Records from a collection:
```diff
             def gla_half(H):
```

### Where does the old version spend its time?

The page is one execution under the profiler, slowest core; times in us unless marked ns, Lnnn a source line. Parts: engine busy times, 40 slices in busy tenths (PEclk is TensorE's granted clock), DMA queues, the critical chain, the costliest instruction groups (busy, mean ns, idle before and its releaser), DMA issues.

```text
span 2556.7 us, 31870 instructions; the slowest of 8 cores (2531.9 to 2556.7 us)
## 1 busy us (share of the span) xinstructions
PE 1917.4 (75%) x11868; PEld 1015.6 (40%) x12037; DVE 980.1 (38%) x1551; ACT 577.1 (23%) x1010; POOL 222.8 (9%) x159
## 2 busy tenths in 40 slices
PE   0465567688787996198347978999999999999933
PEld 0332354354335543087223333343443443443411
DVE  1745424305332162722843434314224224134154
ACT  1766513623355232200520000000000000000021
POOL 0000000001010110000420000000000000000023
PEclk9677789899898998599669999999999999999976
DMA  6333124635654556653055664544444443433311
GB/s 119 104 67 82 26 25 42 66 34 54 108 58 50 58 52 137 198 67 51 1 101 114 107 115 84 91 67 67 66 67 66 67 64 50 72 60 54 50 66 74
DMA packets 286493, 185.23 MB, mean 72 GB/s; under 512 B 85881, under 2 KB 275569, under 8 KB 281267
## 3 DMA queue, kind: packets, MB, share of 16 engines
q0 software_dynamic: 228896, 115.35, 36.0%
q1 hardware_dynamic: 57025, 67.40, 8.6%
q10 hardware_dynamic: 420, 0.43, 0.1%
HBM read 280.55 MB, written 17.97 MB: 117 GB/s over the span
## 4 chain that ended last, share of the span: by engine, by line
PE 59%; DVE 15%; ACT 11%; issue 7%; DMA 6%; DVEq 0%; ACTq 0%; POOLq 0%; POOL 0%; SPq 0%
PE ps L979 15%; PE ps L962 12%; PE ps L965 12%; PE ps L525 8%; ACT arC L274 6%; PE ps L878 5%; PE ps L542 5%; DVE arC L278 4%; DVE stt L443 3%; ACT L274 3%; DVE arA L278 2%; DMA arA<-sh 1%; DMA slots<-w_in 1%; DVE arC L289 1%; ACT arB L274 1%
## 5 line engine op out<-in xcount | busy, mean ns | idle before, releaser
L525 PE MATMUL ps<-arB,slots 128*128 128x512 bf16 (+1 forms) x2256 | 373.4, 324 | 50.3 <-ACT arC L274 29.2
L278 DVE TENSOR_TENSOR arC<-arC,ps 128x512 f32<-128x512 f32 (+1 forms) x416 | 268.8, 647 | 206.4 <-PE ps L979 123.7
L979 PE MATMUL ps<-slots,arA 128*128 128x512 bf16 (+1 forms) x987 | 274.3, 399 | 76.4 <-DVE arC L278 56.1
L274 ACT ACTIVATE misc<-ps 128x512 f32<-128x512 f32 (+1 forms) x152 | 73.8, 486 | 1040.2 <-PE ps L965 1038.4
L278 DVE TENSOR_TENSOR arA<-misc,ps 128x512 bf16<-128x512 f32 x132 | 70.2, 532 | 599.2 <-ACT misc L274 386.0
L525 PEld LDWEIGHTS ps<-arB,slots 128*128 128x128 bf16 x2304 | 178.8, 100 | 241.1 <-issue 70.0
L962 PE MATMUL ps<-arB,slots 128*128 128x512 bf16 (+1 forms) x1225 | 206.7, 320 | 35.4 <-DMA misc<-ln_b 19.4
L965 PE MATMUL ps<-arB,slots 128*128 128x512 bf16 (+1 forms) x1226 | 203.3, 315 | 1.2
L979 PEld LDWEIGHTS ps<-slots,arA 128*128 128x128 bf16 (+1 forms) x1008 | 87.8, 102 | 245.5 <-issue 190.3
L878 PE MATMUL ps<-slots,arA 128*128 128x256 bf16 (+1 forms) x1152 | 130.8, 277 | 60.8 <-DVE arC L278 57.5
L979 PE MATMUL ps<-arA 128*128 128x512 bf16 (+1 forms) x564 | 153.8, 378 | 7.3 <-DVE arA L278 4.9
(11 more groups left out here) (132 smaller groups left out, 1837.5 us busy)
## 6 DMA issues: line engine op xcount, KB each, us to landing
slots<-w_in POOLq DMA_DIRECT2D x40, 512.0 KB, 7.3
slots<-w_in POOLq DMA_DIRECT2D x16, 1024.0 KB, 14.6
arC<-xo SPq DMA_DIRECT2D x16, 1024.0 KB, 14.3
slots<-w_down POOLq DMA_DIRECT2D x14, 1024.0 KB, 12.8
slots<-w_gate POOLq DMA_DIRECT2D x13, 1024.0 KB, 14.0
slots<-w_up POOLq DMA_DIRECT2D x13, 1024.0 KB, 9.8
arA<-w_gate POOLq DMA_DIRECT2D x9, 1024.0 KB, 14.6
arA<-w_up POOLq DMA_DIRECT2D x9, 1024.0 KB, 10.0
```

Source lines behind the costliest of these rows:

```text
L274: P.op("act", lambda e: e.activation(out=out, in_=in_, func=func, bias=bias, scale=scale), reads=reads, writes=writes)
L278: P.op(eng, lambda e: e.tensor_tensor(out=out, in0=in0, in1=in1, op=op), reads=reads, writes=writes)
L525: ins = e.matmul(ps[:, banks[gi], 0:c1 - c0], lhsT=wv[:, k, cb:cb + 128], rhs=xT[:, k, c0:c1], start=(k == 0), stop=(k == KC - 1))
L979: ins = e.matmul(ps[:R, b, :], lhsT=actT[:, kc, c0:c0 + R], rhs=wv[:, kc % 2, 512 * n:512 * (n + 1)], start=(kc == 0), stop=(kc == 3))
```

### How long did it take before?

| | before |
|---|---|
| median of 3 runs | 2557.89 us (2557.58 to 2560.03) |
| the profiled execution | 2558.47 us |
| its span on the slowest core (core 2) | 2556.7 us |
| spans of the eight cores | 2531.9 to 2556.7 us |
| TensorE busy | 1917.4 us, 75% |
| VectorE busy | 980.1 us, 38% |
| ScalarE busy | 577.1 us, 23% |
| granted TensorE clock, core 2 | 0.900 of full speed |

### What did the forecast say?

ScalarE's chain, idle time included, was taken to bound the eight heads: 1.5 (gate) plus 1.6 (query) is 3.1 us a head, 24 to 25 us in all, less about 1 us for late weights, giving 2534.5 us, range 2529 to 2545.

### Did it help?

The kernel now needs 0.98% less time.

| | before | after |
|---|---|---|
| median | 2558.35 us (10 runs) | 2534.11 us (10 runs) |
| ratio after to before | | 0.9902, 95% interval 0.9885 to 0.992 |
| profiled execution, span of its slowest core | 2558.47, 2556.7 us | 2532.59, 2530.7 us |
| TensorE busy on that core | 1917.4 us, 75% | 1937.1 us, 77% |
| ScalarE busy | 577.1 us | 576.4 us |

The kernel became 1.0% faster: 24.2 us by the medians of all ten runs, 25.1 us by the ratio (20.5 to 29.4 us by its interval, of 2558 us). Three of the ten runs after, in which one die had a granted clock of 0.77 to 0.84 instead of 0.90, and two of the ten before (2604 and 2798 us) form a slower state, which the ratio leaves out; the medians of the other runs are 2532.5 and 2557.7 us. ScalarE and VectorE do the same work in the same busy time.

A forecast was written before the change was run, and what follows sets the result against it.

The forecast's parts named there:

#### What is needed:
Beginning with the line that holds "us | 576.4 us |" and ending with the last line of the data, copy each line exactly and add nothing.

#### Response to this task:
| ScalarE busy | 577.1 us | 576.4 us |

The kernel became 1.0% faster: 24.2 us by the medians of all ten runs, 25.1 us by the ratio (20.5 to 29.4 us by its interval, of 2558 us). Three of the ten runs after, in which one die had a granted clock of 0.77 to 0.84 instead of 0.90, and two of the ten before (2604 and 2798 us) form a slower state, which the ratio leaves out; the medians of the other runs are 2532.5 and 2557.7 us. ScalarE and VectorE do the same work in the same busy time.

A forecast was written before the change was run, and what follows sets the result against it.

The forecast's parts named there:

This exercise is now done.